## Requirement
Working from the records below, repeat exactly the lines starting at the line that contains "passed laid out." and ending at the line that contains "2. Layout. Row", inclusive.

## Input for this task
[Start of Attachment]
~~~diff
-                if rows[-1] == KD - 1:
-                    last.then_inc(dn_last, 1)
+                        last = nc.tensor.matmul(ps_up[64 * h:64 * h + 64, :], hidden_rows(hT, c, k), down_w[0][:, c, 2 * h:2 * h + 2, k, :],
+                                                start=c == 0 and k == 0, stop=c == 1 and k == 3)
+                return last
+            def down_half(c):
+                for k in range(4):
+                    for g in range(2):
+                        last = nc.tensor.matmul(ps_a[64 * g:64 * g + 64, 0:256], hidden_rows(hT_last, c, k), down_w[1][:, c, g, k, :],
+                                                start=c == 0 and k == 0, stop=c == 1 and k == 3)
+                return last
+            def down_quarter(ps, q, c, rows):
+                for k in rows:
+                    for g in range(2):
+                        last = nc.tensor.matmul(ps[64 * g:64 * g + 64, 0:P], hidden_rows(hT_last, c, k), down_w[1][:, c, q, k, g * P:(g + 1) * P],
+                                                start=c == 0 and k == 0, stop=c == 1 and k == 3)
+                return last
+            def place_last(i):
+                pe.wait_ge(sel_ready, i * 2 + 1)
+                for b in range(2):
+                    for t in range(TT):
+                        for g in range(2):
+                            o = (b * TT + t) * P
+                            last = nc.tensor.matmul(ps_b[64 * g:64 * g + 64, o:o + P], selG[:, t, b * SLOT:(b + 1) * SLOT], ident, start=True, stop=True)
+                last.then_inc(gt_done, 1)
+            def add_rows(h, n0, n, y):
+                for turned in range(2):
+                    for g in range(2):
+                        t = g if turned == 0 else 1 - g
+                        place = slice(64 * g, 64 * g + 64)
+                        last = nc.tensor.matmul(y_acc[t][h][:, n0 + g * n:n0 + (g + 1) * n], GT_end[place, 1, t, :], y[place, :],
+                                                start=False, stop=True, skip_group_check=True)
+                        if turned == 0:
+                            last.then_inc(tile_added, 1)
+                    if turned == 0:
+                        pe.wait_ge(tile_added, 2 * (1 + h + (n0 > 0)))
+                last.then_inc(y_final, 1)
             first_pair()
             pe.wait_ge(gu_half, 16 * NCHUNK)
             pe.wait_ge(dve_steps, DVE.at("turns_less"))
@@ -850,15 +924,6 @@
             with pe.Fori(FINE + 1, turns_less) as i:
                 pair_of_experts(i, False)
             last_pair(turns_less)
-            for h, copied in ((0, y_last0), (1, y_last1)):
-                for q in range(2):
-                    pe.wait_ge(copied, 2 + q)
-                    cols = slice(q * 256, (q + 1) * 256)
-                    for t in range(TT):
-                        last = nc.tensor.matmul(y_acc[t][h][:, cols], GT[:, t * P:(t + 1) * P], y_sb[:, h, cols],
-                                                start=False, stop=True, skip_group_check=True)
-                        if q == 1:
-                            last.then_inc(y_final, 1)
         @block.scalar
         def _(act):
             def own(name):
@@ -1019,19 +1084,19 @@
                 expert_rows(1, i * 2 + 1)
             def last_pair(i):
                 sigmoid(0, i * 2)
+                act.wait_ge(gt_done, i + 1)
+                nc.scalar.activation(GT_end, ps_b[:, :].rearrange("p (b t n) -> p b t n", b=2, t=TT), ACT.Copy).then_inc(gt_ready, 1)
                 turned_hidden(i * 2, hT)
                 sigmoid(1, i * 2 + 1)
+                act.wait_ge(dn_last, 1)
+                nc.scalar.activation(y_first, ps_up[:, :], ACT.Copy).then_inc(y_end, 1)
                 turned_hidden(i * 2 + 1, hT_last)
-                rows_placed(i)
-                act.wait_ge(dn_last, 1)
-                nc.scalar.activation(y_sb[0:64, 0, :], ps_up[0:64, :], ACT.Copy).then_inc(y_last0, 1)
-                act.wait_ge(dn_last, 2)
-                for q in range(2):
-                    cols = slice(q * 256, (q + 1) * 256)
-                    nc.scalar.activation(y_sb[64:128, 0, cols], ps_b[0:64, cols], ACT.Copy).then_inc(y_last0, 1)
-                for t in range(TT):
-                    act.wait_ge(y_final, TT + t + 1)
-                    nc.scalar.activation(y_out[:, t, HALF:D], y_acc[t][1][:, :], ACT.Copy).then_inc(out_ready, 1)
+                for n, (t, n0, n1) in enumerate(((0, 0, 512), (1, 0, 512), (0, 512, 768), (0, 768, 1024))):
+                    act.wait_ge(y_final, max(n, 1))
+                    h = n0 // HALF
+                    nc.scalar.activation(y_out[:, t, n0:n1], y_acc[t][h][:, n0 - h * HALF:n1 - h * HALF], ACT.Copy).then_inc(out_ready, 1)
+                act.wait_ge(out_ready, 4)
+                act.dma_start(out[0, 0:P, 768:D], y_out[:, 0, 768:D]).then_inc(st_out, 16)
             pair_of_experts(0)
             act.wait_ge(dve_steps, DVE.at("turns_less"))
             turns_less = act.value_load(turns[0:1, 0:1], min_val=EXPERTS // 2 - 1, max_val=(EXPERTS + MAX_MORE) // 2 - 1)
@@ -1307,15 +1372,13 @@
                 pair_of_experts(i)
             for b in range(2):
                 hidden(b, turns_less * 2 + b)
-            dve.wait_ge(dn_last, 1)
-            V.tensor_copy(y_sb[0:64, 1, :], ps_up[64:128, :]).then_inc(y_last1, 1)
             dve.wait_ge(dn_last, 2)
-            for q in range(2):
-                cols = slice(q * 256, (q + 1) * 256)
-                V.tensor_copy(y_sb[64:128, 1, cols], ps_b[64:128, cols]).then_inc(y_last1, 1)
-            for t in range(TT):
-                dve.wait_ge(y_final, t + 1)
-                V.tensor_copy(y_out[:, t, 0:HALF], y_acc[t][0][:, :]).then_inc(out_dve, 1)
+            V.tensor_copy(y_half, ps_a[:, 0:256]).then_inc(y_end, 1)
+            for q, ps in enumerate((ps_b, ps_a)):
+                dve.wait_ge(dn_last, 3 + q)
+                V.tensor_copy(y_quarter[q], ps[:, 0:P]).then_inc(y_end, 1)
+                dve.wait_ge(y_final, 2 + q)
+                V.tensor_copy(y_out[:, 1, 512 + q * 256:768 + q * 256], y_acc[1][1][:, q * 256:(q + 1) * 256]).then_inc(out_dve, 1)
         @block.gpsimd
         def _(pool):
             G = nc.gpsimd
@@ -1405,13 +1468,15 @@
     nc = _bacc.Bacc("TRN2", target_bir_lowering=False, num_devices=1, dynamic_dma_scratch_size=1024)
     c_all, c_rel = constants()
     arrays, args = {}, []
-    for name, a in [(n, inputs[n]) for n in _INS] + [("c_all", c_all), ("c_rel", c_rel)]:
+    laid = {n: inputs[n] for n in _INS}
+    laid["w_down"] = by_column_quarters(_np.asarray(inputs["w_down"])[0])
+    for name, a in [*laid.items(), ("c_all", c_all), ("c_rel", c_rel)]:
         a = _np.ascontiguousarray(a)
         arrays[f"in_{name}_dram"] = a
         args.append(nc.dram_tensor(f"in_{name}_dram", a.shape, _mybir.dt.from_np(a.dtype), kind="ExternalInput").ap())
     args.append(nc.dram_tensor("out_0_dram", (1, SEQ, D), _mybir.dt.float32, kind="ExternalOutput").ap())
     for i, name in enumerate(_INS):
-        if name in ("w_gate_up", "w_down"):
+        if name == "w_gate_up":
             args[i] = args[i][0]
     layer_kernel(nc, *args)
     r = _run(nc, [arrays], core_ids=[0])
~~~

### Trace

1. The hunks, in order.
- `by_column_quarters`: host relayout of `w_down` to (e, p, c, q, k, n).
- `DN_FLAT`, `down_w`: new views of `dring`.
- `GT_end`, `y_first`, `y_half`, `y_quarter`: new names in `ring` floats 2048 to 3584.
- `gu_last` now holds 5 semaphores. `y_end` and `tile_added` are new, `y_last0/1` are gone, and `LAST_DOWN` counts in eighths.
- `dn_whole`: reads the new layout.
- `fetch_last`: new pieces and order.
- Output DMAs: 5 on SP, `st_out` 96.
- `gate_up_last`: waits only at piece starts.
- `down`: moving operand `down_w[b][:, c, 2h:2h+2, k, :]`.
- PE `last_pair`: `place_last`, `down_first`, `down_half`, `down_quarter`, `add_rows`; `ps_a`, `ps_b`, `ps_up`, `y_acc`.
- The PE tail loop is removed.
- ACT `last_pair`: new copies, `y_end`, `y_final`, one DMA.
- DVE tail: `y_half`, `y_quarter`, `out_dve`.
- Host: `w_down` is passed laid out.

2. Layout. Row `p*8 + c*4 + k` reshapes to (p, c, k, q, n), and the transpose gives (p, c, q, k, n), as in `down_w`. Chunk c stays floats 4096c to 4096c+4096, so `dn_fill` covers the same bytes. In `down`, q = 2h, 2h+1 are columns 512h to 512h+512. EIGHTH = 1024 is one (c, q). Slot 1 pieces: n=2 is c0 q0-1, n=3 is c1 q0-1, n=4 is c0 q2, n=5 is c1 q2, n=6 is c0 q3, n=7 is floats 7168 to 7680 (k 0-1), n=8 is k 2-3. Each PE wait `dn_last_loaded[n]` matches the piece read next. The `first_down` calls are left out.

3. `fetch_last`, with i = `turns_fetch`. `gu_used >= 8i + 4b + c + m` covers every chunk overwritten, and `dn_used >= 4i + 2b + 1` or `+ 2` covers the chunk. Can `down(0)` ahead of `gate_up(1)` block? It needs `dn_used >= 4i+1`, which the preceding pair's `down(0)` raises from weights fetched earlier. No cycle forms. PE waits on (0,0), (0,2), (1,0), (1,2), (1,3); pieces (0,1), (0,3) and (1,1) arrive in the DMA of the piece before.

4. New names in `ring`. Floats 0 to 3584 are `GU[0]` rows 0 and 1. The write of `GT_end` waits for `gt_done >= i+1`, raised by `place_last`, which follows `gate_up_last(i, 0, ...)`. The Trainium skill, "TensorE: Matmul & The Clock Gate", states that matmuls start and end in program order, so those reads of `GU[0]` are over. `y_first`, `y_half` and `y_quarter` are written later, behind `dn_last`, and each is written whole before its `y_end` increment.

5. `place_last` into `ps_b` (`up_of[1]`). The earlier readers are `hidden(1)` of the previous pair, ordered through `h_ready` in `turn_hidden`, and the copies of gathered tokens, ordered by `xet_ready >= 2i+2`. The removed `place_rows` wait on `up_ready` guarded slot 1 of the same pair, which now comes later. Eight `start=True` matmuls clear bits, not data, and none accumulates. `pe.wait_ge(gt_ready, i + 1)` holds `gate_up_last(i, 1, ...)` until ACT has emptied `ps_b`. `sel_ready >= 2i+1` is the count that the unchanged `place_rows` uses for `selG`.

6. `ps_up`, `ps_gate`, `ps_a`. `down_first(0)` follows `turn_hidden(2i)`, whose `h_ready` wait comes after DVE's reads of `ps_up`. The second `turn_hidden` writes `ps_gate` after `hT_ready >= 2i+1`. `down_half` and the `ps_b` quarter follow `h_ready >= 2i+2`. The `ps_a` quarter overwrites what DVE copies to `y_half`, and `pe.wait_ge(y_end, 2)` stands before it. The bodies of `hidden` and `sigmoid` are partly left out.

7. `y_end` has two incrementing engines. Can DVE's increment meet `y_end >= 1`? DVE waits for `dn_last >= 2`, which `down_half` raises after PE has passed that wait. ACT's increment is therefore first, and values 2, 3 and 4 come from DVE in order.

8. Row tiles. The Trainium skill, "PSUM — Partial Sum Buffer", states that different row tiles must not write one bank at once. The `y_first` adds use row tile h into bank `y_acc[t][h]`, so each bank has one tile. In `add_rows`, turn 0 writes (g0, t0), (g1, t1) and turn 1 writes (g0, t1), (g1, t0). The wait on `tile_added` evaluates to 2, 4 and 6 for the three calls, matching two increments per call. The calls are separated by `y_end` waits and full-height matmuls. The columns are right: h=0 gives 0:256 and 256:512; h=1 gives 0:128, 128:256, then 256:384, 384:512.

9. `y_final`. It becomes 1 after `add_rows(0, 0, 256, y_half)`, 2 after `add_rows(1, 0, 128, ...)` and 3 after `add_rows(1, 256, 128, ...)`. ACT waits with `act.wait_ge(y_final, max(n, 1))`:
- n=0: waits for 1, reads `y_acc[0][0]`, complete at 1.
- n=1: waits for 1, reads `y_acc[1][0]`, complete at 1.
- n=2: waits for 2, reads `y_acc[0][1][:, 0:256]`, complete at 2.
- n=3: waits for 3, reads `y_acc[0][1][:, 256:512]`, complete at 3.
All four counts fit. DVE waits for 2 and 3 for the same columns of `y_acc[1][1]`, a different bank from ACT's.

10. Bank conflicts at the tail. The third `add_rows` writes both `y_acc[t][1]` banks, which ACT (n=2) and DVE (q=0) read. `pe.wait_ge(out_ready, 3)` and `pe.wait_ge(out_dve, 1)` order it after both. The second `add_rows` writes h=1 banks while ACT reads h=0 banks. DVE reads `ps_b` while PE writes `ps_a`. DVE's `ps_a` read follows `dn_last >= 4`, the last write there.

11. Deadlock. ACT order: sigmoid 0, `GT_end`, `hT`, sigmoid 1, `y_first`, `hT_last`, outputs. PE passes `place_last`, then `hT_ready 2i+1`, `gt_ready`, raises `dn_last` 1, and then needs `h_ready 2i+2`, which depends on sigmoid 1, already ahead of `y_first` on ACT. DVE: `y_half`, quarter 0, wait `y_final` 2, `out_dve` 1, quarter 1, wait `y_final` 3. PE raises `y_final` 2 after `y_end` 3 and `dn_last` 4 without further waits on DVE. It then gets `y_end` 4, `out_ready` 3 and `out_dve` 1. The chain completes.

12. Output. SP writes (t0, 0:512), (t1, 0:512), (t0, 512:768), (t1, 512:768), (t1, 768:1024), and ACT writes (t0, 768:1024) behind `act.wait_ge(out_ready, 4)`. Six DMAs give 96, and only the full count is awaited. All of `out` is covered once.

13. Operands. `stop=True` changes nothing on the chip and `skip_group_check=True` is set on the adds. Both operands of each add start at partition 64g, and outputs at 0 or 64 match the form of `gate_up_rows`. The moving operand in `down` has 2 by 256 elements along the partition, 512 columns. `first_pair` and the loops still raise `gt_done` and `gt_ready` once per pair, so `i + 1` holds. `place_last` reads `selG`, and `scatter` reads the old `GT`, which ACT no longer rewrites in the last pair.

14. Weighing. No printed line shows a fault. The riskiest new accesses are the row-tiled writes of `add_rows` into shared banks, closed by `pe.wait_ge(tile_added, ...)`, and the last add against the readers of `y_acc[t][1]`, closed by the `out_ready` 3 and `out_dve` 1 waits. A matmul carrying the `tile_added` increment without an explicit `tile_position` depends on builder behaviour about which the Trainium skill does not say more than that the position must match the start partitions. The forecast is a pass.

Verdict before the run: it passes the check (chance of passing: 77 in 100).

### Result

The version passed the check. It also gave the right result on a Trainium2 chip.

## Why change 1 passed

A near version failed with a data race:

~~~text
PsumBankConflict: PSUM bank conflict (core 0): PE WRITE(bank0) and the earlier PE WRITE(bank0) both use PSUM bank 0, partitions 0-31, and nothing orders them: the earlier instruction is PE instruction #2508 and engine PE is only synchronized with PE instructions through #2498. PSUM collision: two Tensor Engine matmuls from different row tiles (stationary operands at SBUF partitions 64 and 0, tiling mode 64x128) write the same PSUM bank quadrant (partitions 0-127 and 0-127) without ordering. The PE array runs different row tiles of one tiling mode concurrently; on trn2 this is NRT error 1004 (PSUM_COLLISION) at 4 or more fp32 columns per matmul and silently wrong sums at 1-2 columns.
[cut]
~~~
[End of Attachment]
[Start of Attachment]
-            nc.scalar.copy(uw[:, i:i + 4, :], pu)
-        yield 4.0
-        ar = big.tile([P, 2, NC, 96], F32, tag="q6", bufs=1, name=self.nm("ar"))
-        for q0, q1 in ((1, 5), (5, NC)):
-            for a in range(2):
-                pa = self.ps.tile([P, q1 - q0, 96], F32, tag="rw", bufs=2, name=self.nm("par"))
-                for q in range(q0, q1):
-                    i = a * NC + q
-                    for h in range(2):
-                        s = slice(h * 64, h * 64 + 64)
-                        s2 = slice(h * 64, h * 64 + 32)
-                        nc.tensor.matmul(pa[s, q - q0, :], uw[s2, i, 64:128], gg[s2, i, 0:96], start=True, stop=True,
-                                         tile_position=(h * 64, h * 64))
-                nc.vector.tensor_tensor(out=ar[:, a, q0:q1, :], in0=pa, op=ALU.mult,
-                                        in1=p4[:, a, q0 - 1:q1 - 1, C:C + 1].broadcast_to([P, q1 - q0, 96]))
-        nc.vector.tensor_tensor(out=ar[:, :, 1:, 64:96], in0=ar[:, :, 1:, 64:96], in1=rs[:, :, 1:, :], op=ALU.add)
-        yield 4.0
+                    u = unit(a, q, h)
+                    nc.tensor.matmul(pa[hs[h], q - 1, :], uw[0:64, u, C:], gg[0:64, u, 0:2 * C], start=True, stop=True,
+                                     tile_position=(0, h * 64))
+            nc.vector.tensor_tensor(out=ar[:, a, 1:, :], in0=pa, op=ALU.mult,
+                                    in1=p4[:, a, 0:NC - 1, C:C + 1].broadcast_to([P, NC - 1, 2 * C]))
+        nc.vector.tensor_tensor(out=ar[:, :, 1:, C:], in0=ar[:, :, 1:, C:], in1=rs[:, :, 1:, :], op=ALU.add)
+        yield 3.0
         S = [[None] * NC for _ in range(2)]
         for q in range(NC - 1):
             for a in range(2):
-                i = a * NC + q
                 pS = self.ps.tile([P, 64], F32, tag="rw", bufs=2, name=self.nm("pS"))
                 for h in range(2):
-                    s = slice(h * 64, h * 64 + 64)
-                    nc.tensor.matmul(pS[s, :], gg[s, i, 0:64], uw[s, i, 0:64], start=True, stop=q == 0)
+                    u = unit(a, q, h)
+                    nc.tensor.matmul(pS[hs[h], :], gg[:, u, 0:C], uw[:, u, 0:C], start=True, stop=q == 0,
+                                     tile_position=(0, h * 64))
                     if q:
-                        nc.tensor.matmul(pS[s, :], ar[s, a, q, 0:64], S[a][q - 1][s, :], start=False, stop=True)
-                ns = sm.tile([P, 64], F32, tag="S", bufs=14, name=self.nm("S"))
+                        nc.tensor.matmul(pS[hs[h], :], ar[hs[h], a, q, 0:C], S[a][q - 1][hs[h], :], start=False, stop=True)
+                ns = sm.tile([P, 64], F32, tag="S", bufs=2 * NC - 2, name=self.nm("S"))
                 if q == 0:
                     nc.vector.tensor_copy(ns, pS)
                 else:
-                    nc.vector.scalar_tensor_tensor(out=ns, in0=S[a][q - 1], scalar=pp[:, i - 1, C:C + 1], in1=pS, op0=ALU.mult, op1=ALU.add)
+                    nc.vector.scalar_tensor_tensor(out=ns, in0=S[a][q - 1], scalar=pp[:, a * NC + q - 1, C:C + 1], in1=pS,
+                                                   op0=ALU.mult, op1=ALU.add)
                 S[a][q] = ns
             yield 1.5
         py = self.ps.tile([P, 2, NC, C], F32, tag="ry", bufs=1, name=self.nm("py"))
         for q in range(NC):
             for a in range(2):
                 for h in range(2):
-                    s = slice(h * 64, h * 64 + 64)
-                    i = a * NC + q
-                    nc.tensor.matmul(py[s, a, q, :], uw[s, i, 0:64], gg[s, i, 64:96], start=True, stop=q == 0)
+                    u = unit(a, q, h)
[End of Attachment]
## Output below
- Host: `w_down` is passed laid out.

2. Layout. Row `p*8 + c*4 + k` reshapes to (p, c, k, q, n), and the transpose gives (p, c, q, k, n), as in `down_w`. Chunk c stays floats 4096c to 4096c+4096, so `dn_fill` covers the same bytes. In `down`, q = 2h, 2h+1 are columns 512h to 512h+512. EIGHTH = 1024 is one (c, q). Slot 1 pieces: n=2 is c0 q0-1, n=3 is c1 q0-1, n=4 is c0 q2, n=5 is c1 q2, n=6 is c0 q3, n=7 is floats 7168 to 7680 (k 0-1), n=8 is k 2-3. Each PE wait `dn_last_loaded[n]` matches the piece read next. The `first_down` calls are left out.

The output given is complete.